▸ The records:

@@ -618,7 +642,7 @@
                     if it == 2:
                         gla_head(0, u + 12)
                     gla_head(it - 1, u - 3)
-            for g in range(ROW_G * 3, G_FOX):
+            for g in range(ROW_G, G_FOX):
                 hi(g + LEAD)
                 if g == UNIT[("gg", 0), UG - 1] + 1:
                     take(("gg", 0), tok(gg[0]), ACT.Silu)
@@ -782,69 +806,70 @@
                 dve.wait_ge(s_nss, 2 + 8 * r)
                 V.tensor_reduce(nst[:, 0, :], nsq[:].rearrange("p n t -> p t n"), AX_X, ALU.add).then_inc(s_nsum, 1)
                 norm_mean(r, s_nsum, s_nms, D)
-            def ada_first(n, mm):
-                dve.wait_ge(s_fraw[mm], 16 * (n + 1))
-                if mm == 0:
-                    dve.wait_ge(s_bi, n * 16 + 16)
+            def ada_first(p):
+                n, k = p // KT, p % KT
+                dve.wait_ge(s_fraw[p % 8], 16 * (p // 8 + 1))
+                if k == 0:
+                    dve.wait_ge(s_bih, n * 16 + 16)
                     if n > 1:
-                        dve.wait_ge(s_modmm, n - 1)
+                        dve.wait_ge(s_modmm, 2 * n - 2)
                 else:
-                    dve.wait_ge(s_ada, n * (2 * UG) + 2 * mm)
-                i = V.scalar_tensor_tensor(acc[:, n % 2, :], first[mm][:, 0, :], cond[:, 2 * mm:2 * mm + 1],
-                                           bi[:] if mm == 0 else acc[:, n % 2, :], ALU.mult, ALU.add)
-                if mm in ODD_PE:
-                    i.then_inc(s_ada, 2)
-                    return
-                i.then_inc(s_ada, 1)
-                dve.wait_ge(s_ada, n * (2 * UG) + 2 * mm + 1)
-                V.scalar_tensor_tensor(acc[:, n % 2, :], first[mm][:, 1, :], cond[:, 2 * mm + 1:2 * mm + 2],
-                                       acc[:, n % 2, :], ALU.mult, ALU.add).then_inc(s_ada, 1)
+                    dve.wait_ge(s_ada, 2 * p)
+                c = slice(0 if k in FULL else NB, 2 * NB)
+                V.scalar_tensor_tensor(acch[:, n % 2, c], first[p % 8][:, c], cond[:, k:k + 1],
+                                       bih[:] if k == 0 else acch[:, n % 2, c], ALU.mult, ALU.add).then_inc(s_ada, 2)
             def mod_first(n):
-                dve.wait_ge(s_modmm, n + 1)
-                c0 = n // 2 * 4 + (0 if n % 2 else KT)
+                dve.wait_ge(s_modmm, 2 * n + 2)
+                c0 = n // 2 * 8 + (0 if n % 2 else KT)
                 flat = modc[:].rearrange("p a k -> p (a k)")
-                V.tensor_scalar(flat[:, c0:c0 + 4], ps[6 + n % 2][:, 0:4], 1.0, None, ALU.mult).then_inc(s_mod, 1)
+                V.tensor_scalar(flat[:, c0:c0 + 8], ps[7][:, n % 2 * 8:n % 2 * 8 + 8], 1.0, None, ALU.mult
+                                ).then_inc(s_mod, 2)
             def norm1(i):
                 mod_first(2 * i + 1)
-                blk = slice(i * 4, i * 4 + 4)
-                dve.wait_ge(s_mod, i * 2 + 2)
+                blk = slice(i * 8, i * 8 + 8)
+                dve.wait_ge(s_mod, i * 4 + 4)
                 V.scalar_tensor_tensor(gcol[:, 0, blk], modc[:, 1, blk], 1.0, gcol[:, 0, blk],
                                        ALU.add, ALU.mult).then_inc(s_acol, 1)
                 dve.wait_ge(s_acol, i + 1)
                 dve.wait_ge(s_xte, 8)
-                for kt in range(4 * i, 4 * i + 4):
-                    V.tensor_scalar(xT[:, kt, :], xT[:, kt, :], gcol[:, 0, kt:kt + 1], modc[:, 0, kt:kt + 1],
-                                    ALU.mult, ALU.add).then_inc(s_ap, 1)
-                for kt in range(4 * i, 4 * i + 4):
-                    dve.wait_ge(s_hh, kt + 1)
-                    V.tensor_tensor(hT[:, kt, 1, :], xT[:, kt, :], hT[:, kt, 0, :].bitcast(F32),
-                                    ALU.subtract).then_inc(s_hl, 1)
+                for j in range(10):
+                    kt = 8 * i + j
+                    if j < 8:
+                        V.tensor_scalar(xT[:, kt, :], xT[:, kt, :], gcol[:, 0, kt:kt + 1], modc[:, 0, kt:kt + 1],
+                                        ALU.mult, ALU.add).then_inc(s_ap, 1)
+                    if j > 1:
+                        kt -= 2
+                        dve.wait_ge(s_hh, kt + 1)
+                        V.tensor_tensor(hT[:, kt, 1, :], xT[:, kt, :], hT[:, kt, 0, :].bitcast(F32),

▸ Action item:
Please output an exact copy of the lines above, from the opening line of the data down to the line that contains "ALU.mult, ALU.add).then_inc(s_ada, 2)".

▸ Finished task:
@@ -618,7 +642,7 @@
                     if it == 2:
                         gla_head(0, u + 12)
                     gla_head(it - 1, u - 3)
-            for g in range(ROW_G * 3, G_FOX):
+            for g in range(ROW_G, G_FOX):
                 hi(g + LEAD)
                 if g == UNIT[("gg", 0), UG - 1] + 1:
                     take(("gg", 0), tok(gg[0]), ACT.Silu)
@@ -782,69 +806,70 @@
                 dve.wait_ge(s_nss, 2 + 8 * r)
                 V.tensor_reduce(nst[:, 0, :], nsq[:].rearrange("p n t -> p t n"), AX_X, ALU.add).then_inc(s_nsum, 1)
                 norm_mean(r, s_nsum, s_nms, D)
-            def ada_first(n, mm):
-                dve.wait_ge(s_fraw[mm], 16 * (n + 1))
-                if mm == 0:
-                    dve.wait_ge(s_bi, n * 16 + 16)
+            def ada_first(p):
+                n, k = p // KT, p % KT
+                dve.wait_ge(s_fraw[p % 8], 16 * (p // 8 + 1))
+                if k == 0:
+                    dve.wait_ge(s_bih, n * 16 + 16)
                     if n > 1:
-                        dve.wait_ge(s_modmm, n - 1)
+                        dve.wait_ge(s_modmm, 2 * n - 2)
                 else:
-                    dve.wait_ge(s_ada, n * (2 * UG) + 2 * mm)
-                i = V.scalar_tensor_tensor(acc[:, n % 2, :], first[mm][:, 0, :], cond[:, 2 * mm:2 * mm + 1],
-                                           bi[:] if mm == 0 else acc[:, n % 2, :], ALU.mult, ALU.add)
-                if mm in ODD_PE:
-                    i.then_inc(s_ada, 2)
-                    return
-                i.then_inc(s_ada, 1)
-                dve.wait_ge(s_ada, n * (2 * UG) + 2 * mm + 1)
-                V.scalar_tensor_tensor(acc[:, n % 2, :], first[mm][:, 1, :], cond[:, 2 * mm + 1:2 * mm + 2],
-                                       acc[:, n % 2, :], ALU.mult, ALU.add).then_inc(s_ada, 1)
+                    dve.wait_ge(s_ada, 2 * p)
+                c = slice(0 if k in FULL else NB, 2 * NB)
+                V.scalar_tensor_tensor(acch[:, n % 2, c], first[p % 8][:, c], cond[:, k:k + 1],
+                                       bih[:] if k == 0 else acch[:, n % 2, c], ALU.mult, ALU.add).then_inc(s_ada, 2)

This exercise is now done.